:: What you will do ::
Show every line of the records below that contains the word "builder".

:: Listed records ::
---------------

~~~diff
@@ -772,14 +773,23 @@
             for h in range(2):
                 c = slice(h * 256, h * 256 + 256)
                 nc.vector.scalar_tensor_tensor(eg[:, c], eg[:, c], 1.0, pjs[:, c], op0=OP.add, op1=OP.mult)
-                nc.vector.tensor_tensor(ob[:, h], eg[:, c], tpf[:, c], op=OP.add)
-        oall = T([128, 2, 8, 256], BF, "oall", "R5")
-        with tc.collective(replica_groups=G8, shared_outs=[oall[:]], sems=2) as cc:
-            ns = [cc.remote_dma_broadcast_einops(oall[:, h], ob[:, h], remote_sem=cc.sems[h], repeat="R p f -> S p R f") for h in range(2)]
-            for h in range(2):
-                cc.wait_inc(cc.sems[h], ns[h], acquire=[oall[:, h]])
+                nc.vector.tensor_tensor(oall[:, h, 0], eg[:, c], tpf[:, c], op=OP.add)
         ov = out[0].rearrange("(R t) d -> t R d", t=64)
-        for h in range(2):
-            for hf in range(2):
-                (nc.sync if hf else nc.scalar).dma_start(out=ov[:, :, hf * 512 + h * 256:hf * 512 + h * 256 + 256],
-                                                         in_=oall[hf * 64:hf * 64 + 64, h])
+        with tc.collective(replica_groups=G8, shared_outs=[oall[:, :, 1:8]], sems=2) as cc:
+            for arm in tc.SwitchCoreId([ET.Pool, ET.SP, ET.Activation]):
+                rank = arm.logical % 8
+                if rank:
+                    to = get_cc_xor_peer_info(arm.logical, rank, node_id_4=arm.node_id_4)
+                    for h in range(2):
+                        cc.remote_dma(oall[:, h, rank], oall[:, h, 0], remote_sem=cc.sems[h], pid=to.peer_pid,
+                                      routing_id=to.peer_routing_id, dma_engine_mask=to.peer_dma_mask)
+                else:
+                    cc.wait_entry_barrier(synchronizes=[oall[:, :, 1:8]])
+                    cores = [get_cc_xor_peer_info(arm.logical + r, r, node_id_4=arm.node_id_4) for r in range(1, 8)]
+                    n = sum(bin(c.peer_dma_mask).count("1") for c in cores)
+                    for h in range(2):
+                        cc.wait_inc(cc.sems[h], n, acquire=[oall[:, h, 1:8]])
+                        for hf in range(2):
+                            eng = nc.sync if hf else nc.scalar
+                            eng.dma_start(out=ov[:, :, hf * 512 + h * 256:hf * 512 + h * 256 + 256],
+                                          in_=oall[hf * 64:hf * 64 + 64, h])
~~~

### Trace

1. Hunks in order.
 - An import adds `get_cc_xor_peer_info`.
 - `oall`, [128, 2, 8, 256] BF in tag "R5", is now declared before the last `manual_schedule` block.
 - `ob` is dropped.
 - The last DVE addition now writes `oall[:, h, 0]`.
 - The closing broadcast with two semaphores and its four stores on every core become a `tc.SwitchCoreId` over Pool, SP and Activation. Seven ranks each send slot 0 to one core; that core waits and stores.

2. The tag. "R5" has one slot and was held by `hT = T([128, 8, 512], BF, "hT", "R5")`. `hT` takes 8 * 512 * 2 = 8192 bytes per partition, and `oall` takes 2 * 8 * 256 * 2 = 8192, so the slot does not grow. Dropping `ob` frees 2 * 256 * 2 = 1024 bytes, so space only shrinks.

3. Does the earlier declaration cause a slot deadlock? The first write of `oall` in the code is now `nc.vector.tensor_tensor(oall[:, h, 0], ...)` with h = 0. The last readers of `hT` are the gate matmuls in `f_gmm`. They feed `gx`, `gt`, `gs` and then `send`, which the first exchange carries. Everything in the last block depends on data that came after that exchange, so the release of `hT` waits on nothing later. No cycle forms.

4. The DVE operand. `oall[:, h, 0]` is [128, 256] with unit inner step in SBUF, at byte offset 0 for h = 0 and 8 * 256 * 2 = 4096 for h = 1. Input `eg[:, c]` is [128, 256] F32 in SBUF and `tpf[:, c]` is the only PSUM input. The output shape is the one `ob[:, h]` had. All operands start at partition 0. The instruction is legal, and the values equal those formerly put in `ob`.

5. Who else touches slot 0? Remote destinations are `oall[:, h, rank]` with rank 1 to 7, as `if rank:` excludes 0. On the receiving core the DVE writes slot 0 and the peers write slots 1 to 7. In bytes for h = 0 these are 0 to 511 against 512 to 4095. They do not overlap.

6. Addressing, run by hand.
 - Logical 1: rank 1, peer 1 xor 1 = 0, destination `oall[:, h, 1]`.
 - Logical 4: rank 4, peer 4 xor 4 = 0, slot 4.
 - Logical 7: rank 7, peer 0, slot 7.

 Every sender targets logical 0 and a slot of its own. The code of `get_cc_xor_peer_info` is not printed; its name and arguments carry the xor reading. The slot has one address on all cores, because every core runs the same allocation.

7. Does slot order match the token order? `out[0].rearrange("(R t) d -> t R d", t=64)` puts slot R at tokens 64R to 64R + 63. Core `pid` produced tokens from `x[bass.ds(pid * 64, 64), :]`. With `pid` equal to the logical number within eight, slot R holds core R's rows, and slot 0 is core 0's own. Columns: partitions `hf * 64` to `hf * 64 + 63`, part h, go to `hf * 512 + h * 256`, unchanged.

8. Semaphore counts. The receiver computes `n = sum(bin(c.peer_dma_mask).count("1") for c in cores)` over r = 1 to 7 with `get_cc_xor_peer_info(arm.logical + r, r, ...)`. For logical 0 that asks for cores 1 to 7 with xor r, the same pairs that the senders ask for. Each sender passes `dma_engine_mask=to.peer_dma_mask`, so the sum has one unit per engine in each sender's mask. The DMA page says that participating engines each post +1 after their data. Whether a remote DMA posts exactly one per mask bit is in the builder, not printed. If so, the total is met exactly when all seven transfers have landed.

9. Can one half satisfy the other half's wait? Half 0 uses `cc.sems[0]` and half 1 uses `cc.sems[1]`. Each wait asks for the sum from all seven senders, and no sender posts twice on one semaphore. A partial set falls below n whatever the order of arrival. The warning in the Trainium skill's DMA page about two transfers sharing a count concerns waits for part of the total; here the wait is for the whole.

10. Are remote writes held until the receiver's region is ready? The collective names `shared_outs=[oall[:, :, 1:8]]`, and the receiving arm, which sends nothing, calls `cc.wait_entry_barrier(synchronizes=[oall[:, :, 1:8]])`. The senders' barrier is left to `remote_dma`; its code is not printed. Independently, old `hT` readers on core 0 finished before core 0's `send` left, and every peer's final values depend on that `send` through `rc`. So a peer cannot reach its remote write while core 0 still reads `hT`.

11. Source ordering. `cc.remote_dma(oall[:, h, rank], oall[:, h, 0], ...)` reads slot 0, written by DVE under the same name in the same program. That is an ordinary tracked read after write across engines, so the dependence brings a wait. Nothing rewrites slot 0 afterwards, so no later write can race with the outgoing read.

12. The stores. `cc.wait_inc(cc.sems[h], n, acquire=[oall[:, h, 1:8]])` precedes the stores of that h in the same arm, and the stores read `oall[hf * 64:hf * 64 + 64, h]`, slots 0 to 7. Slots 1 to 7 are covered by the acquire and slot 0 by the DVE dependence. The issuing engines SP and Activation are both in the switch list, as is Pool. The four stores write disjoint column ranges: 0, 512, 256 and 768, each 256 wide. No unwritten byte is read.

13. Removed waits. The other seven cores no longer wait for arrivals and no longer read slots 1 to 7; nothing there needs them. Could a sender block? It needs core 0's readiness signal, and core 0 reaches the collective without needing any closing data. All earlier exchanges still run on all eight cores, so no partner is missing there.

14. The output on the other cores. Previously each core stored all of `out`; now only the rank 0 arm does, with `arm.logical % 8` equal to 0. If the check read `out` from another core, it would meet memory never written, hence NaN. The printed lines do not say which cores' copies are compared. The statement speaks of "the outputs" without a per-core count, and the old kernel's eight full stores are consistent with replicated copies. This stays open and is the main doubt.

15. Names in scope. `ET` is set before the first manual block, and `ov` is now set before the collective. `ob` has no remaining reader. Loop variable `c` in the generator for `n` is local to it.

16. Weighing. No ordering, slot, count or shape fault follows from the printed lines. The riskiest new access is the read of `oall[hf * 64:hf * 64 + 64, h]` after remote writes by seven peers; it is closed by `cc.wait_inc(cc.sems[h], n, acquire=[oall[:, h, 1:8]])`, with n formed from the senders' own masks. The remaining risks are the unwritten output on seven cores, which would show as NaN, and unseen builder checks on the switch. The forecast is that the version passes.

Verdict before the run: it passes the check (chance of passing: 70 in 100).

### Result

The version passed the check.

---------------

:: Worked solution ::
8. Semaphore counts. The receiver computes `n = sum(bin(c.peer_dma_mask).count("1") for c in cores)` over r = 1 to 7 with `get_cc_xor_peer_info(arm.logical + r, r, ...)`. For logical 0 that asks for cores 1 to 7 with xor r, the same pairs that the senders ask for. Each sender passes `dma_engine_mask=to.peer_dma_mask`, so the sum has one unit per engine in each sender's mask. The DMA page says that participating engines each post +1 after their data. Whether a remote DMA posts exactly one per mask bit is in the builder, not printed. If so, the total is met exactly when all seven transfers have landed.
16. Weighing. No ordering, slot, count or shape fault follows from the printed lines. The riskiest new access is the read of `oall[hf * 64:hf * 64 + 64, h]` after remote writes by seven peers; it is closed by `cc.wait_inc(cc.sems[h], n, acquire=[oall[:, h, 1:8]])`, with n formed from the senders' own masks. The remaining risks are the unwritten output on seven cores, which would show as NaN, and unseen builder checks on the switch. The forecast is that the version passes.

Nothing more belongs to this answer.